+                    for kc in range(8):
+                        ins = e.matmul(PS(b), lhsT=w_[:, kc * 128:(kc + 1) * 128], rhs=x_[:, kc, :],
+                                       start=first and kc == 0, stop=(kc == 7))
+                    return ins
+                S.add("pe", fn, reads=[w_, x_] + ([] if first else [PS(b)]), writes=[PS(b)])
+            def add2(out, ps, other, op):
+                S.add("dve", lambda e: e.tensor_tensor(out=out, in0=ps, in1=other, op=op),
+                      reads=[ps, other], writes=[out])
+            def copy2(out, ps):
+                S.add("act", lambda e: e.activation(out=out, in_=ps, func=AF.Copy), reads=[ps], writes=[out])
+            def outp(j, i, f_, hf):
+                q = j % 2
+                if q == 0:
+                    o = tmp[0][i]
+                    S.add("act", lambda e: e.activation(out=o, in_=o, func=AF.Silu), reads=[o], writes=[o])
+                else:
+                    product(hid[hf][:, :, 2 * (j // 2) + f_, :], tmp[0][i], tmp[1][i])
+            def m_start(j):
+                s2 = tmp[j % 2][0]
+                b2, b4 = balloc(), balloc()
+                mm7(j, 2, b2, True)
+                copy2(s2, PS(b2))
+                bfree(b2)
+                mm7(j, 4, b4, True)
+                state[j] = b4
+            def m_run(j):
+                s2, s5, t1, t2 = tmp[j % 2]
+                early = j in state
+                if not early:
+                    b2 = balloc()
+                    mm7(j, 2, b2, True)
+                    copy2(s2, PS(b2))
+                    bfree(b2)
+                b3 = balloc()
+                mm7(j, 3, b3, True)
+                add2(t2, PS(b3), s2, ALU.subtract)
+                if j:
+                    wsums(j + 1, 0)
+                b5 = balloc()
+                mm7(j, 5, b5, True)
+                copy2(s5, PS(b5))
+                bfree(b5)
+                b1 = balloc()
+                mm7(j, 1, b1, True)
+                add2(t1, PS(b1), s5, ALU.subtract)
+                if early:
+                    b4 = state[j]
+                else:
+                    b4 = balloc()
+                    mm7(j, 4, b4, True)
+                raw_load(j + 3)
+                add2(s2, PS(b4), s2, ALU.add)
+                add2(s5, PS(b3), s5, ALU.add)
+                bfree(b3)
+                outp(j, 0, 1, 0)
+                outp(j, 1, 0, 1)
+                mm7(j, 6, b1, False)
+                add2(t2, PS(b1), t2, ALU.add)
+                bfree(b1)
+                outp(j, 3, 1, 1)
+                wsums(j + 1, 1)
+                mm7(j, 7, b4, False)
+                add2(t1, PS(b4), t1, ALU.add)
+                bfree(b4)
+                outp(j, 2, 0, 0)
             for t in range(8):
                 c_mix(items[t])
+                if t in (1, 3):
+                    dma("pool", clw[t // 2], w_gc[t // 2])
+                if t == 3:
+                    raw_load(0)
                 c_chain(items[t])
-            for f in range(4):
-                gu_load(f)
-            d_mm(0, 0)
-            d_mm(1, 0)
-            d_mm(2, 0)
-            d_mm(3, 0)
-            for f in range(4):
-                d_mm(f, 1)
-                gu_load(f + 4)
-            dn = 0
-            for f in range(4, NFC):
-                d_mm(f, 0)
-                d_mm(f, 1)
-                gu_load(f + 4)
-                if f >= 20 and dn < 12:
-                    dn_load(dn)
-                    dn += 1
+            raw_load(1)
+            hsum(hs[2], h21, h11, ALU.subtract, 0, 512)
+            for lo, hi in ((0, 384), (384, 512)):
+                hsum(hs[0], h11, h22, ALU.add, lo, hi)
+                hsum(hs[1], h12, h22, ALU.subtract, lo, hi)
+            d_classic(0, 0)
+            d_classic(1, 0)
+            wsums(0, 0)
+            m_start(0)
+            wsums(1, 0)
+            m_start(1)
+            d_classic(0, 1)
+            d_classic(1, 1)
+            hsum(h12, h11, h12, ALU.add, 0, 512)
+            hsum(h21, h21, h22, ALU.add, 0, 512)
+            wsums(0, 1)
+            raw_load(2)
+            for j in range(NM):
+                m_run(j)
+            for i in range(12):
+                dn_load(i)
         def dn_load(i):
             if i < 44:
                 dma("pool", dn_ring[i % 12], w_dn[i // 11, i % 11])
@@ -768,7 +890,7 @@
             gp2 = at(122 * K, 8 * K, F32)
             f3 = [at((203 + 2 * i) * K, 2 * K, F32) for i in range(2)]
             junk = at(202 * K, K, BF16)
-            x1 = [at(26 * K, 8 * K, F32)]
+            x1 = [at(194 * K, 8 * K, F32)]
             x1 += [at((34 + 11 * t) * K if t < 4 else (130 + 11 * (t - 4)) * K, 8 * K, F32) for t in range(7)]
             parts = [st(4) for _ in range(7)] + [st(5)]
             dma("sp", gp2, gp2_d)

==

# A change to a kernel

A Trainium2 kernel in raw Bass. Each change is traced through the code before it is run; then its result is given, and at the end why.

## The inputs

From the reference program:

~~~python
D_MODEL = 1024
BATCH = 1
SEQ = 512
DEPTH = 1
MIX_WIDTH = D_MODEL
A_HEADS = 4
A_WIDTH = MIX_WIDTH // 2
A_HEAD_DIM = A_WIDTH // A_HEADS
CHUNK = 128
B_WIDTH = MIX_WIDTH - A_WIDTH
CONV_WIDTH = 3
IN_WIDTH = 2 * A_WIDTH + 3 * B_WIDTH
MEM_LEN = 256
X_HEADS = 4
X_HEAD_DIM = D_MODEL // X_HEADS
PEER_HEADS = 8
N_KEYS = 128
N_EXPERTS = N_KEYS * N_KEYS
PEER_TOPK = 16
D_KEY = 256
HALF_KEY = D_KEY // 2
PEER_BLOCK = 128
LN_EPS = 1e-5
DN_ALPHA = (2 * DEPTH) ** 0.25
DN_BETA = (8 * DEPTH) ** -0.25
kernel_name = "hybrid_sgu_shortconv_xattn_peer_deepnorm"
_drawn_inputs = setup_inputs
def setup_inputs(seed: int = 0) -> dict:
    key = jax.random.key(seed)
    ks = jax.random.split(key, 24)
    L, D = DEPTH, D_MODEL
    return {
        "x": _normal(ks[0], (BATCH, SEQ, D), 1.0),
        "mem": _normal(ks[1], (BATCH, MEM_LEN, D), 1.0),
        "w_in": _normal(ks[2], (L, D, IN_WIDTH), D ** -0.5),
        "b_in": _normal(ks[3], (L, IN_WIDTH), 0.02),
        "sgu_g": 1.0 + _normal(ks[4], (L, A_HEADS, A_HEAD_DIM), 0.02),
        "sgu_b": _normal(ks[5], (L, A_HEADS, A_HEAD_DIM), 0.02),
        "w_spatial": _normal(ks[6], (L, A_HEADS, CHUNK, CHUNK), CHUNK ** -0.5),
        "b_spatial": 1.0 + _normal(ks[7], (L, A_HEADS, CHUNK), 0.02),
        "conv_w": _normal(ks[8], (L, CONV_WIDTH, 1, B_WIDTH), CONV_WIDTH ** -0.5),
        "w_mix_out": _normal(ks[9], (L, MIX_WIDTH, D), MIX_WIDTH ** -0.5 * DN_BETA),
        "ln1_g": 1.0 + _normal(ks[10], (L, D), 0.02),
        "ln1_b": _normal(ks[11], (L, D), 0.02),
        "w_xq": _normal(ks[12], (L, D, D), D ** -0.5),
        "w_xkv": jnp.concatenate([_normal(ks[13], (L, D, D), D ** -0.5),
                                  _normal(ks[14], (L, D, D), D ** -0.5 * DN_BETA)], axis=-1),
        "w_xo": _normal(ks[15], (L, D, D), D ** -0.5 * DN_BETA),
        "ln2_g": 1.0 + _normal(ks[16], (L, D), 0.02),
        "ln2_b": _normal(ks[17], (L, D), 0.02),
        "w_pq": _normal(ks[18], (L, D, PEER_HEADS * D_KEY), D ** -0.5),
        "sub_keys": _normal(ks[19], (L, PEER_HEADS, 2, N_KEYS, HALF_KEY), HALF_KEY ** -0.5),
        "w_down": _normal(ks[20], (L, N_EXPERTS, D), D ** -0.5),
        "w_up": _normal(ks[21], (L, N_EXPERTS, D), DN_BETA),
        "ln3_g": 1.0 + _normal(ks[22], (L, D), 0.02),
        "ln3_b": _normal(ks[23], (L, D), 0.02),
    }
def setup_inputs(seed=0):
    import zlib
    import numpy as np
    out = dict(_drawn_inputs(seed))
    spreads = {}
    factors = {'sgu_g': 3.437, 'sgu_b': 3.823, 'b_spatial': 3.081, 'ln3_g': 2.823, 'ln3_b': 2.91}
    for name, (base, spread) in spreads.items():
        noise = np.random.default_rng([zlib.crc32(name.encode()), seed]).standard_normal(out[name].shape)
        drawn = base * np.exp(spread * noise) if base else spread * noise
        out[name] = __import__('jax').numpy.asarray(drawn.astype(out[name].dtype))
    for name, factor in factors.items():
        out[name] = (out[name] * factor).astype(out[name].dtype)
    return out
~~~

• **Assignment**
Every line above from the line with "B_WIDTH = MIX_WIDTH - A_WIDTH" to the line with "DN_ALPHA = (2 * DEPTH) ** 0.25", both included, must be reproduced exactly, and no other line may appear.

• **Response to this task**
B_WIDTH = MIX_WIDTH - A_WIDTH
CONV_WIDTH = 3
IN_WIDTH = 2 * A_WIDTH + 3 * B_WIDTH
MEM_LEN = 256
X_HEADS = 4
X_HEAD_DIM = D_MODEL // X_HEADS
PEER_HEADS = 8
N_KEYS = 128
N_EXPERTS = N_KEYS * N_KEYS
PEER_TOPK = 16
D_KEY = 256
HALF_KEY = D_KEY // 2
PEER_BLOCK = 128
LN_EPS = 1e-5
DN_ALPHA = (2 * DEPTH) ** 0.25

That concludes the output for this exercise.